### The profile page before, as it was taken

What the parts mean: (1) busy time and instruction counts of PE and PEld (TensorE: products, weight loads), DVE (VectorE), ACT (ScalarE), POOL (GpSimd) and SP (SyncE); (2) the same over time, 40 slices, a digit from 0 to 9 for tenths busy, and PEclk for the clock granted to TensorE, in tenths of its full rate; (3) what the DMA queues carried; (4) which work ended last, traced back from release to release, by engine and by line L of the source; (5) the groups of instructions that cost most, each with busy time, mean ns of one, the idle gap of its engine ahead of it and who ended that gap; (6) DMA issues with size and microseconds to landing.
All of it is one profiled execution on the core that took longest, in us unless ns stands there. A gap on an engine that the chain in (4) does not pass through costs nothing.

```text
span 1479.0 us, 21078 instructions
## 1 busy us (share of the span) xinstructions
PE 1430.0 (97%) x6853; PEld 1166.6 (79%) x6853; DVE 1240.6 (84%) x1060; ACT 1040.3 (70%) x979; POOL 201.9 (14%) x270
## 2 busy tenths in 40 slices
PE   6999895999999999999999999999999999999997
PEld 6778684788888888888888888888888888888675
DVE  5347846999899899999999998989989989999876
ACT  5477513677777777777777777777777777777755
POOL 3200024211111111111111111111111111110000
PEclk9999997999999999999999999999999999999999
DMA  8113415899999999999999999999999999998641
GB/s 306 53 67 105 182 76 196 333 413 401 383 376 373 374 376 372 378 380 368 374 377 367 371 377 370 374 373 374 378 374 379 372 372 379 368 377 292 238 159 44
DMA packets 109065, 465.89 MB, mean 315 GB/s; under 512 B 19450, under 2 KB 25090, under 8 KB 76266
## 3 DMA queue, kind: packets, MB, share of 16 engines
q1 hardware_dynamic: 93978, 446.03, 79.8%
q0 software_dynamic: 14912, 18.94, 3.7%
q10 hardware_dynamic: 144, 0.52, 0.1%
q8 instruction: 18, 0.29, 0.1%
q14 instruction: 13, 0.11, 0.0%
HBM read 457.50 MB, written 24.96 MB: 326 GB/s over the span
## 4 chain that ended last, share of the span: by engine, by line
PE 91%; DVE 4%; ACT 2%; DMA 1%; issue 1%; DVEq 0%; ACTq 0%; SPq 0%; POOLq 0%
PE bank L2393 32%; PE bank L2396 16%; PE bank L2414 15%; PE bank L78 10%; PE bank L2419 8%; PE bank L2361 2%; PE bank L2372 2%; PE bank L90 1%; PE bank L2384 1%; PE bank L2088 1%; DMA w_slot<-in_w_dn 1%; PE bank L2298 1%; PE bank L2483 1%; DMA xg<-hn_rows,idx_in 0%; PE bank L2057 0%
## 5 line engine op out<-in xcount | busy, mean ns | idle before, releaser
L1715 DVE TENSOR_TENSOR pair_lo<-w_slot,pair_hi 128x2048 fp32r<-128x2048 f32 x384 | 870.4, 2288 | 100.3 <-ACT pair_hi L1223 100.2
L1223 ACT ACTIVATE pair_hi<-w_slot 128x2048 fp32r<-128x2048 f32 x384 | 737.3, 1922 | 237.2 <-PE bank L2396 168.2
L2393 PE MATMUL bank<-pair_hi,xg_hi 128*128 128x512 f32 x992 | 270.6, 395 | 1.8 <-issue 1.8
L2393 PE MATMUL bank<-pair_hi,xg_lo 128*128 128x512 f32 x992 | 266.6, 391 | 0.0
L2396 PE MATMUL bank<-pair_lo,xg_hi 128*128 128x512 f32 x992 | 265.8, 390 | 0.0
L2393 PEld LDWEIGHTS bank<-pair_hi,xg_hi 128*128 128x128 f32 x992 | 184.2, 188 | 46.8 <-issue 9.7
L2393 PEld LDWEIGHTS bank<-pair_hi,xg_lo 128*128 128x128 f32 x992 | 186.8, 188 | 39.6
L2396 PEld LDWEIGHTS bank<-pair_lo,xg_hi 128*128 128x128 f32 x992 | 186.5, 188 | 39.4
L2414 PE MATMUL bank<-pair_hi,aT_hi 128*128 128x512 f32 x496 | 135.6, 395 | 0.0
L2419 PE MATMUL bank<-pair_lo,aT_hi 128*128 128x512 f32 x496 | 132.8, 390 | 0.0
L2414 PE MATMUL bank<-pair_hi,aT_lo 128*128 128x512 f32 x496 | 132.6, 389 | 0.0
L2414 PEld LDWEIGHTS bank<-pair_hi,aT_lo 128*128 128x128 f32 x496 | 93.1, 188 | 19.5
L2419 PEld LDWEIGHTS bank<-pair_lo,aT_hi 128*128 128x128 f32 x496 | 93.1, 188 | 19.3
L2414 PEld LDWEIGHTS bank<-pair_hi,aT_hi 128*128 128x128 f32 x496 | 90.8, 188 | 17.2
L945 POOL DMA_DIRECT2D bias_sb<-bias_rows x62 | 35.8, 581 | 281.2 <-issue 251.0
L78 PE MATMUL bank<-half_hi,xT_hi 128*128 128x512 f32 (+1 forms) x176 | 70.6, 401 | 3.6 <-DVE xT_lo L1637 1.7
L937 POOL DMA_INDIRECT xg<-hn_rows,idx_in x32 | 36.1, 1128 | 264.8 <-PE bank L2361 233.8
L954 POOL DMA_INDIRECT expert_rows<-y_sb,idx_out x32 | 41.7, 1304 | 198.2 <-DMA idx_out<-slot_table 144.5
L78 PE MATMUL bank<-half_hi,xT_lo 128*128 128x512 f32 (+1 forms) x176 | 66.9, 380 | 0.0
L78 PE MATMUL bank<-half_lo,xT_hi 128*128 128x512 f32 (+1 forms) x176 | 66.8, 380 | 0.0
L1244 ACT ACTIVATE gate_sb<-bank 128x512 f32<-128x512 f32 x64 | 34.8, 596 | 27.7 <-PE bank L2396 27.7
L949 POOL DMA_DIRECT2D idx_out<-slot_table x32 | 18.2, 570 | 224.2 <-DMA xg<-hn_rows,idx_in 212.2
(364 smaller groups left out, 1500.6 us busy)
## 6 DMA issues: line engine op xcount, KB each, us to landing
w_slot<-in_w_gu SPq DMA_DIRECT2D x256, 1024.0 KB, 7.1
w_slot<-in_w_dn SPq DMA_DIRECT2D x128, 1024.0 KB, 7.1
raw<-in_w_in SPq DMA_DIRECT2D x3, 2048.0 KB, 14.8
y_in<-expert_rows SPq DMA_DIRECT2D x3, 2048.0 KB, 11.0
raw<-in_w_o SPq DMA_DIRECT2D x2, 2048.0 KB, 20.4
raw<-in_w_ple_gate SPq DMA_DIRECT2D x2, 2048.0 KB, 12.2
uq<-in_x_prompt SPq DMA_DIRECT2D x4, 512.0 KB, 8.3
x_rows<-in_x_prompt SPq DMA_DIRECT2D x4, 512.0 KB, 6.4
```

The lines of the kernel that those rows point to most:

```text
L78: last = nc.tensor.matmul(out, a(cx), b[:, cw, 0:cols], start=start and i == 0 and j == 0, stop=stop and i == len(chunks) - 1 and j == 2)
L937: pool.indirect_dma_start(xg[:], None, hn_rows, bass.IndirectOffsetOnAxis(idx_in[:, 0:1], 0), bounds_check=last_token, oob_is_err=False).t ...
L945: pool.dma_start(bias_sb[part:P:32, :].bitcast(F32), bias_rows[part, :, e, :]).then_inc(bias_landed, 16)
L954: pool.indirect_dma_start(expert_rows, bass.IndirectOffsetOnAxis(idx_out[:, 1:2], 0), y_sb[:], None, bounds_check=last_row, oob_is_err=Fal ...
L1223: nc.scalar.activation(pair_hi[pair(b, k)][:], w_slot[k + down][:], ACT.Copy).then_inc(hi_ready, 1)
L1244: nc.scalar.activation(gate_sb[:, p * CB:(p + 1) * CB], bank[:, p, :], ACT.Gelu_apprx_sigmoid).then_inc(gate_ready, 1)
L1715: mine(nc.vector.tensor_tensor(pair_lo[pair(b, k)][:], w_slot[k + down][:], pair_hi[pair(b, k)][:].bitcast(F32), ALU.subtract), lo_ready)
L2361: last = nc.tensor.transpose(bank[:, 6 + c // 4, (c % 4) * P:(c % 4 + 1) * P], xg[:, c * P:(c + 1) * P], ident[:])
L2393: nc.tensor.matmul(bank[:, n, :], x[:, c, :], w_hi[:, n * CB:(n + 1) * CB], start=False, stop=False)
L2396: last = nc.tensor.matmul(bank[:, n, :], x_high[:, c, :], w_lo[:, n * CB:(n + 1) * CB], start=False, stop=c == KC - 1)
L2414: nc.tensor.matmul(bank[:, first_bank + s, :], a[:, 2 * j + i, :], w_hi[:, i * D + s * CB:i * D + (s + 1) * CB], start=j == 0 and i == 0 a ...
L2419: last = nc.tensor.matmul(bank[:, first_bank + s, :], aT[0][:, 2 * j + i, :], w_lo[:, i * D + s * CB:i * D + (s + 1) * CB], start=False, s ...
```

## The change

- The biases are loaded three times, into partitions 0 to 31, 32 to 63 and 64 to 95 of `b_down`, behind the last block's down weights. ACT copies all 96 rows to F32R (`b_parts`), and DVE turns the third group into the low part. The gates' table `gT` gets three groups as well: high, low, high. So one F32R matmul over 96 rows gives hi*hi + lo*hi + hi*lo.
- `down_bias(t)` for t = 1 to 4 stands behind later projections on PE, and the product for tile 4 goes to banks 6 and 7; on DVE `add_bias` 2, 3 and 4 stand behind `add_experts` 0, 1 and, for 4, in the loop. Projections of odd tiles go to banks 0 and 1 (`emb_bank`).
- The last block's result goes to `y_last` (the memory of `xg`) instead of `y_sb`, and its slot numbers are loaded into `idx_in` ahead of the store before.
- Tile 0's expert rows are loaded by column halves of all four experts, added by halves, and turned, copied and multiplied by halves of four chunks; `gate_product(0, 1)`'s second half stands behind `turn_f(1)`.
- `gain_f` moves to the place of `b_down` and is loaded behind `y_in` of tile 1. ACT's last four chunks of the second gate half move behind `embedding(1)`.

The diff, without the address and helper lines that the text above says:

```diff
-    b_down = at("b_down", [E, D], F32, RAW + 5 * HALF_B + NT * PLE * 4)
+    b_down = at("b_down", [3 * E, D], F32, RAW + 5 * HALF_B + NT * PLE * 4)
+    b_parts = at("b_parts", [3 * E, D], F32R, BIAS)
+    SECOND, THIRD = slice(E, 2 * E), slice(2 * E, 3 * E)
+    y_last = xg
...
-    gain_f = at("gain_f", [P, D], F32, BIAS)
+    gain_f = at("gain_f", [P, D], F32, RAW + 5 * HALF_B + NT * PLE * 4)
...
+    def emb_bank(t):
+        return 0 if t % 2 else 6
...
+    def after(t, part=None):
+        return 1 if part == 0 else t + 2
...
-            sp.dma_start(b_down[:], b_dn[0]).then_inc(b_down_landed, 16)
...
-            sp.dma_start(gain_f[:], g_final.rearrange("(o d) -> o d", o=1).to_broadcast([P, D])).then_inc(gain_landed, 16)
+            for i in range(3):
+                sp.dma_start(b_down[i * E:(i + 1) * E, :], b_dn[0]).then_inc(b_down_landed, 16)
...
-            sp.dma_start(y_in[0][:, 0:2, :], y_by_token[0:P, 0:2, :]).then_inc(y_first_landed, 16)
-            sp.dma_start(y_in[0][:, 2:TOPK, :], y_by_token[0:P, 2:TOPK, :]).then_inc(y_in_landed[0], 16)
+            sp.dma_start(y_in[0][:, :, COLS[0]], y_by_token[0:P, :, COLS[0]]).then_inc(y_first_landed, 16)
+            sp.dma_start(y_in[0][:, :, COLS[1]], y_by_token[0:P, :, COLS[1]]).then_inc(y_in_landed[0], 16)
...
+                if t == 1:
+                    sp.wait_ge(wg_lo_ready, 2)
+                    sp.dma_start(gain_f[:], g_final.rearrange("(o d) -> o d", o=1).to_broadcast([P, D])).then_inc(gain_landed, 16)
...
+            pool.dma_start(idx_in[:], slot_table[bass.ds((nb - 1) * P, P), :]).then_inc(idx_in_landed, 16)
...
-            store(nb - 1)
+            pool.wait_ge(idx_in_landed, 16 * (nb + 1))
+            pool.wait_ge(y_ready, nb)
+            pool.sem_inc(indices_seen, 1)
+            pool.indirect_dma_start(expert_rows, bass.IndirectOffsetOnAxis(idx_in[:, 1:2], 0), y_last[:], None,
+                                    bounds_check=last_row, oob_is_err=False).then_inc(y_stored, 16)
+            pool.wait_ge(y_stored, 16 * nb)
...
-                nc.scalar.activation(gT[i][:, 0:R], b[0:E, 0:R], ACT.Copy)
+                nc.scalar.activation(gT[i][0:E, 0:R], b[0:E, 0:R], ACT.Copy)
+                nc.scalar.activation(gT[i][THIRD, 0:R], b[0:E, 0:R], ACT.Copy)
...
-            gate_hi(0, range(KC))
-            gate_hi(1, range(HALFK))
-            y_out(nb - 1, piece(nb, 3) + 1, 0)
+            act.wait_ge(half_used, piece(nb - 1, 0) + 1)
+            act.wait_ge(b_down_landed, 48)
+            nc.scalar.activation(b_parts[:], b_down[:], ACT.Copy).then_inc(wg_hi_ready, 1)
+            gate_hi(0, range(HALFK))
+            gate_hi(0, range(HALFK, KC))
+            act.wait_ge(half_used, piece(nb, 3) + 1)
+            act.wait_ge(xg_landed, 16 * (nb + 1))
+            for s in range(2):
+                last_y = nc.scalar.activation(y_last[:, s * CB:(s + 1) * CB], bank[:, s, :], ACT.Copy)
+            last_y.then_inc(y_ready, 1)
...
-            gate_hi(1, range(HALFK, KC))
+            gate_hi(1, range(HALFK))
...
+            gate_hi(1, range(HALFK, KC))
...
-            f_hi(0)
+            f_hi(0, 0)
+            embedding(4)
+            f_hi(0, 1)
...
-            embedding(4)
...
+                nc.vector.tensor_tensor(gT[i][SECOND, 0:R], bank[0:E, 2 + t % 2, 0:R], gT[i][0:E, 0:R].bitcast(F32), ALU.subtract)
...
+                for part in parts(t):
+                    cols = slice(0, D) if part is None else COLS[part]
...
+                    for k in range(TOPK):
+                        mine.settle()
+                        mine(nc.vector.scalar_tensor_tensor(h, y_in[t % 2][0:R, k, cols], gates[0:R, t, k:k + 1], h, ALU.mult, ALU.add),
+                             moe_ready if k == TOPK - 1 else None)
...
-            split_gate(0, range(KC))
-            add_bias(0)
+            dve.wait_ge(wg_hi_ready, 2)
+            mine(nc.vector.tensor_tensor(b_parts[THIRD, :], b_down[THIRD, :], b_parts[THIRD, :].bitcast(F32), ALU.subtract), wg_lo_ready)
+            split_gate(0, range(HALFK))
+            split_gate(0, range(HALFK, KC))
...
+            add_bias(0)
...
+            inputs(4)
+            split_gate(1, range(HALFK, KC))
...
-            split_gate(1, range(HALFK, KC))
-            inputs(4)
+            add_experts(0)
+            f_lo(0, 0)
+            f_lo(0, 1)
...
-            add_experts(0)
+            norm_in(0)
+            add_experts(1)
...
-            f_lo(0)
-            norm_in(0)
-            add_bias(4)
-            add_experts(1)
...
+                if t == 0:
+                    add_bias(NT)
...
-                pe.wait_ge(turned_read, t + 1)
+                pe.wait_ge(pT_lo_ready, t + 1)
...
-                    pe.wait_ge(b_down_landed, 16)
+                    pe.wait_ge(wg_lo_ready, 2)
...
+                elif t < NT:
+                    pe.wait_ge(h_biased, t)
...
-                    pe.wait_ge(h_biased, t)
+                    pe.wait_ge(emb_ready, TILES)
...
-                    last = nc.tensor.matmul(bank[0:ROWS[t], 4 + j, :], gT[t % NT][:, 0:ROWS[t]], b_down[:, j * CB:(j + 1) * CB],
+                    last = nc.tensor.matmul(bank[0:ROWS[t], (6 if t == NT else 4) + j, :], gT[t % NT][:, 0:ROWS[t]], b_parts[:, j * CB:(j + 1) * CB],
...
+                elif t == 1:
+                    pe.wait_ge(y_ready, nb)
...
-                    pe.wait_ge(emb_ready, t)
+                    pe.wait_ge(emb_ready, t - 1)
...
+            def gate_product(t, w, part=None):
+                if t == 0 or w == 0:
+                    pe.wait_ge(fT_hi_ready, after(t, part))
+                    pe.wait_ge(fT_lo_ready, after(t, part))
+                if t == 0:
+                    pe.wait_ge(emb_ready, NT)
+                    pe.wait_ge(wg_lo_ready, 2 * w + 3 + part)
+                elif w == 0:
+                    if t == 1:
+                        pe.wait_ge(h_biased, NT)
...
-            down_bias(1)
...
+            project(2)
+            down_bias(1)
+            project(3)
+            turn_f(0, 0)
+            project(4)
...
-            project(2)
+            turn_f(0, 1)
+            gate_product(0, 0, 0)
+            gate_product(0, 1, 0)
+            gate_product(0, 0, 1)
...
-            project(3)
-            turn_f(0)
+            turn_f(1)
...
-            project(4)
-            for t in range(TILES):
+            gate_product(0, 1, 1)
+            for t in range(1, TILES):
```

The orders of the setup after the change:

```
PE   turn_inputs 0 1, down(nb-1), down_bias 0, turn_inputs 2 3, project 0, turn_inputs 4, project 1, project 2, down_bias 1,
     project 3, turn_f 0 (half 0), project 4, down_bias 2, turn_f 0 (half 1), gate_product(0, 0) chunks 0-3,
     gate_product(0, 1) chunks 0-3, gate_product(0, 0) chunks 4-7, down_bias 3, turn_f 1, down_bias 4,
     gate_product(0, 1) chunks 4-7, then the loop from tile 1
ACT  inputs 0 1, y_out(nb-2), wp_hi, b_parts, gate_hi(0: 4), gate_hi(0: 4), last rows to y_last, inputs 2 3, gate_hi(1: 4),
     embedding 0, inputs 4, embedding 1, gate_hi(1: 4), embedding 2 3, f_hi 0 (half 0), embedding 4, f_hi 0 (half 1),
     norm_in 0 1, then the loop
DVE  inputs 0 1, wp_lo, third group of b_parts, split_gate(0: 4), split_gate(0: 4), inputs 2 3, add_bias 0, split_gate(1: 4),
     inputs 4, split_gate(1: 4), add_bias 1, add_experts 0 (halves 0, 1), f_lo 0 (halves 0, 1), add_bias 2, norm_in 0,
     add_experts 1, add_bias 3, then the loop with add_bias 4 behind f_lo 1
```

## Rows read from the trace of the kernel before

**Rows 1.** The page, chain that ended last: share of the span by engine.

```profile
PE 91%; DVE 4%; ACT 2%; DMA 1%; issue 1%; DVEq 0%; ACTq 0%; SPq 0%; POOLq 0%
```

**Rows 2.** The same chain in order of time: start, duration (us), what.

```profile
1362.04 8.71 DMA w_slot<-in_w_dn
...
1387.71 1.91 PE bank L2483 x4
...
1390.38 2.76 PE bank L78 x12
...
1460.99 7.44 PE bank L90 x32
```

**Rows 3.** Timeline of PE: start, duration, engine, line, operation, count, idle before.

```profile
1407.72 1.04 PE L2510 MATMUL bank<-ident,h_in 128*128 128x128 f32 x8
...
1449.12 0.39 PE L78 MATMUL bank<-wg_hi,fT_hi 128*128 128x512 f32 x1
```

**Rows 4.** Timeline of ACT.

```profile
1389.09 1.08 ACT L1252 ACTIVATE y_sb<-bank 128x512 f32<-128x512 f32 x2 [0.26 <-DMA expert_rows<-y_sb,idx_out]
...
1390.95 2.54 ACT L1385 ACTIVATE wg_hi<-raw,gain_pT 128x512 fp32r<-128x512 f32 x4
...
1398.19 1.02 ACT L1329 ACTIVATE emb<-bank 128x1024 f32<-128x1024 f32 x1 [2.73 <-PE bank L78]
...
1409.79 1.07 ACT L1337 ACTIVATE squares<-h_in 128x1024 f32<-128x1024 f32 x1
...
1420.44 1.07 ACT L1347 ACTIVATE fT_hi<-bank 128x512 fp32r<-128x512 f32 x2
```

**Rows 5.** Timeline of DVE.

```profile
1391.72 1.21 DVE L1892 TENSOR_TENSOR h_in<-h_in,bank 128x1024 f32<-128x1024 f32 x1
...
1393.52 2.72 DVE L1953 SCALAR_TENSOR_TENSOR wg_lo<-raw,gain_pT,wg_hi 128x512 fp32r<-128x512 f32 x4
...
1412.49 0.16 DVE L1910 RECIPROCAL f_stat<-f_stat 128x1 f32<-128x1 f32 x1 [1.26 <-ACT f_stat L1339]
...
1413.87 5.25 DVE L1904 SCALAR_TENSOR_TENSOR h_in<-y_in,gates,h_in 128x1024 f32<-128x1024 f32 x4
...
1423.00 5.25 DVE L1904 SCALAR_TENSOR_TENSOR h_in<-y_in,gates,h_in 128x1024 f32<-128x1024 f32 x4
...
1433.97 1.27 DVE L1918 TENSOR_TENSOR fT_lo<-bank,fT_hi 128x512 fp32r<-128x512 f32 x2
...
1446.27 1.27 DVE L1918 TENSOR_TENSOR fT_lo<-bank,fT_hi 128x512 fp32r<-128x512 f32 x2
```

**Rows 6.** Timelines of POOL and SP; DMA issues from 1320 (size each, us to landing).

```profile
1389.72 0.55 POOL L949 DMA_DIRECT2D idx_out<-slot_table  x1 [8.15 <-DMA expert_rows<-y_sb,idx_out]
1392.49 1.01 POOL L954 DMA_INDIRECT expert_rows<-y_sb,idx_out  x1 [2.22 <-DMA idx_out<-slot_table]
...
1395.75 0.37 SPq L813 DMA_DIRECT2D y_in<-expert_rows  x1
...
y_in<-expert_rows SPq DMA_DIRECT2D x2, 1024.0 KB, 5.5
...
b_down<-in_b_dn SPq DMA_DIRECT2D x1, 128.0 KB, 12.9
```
----
• **What you should do**
Copy out every line from the material above in which the word "block" appears.

• **Answer box**
- The biases are loaded three times, into partitions 0 to 31, 32 to 63 and 64 to 95 of `b_down`, behind the last block's down weights. ACT copies all 96 rows to F32R (`b_parts`), and DVE turns the third group into the low part. The gates' table `gT` gets three groups as well: high, low, high. So one F32R matmul over 96 rows gives hi*hi + lo*hi + hi*lo.
- The last block's result goes to `y_last` (the memory of `xg`) instead of `y_sb`, and its slot numbers are loaded into `idx_in` ahead of the store before.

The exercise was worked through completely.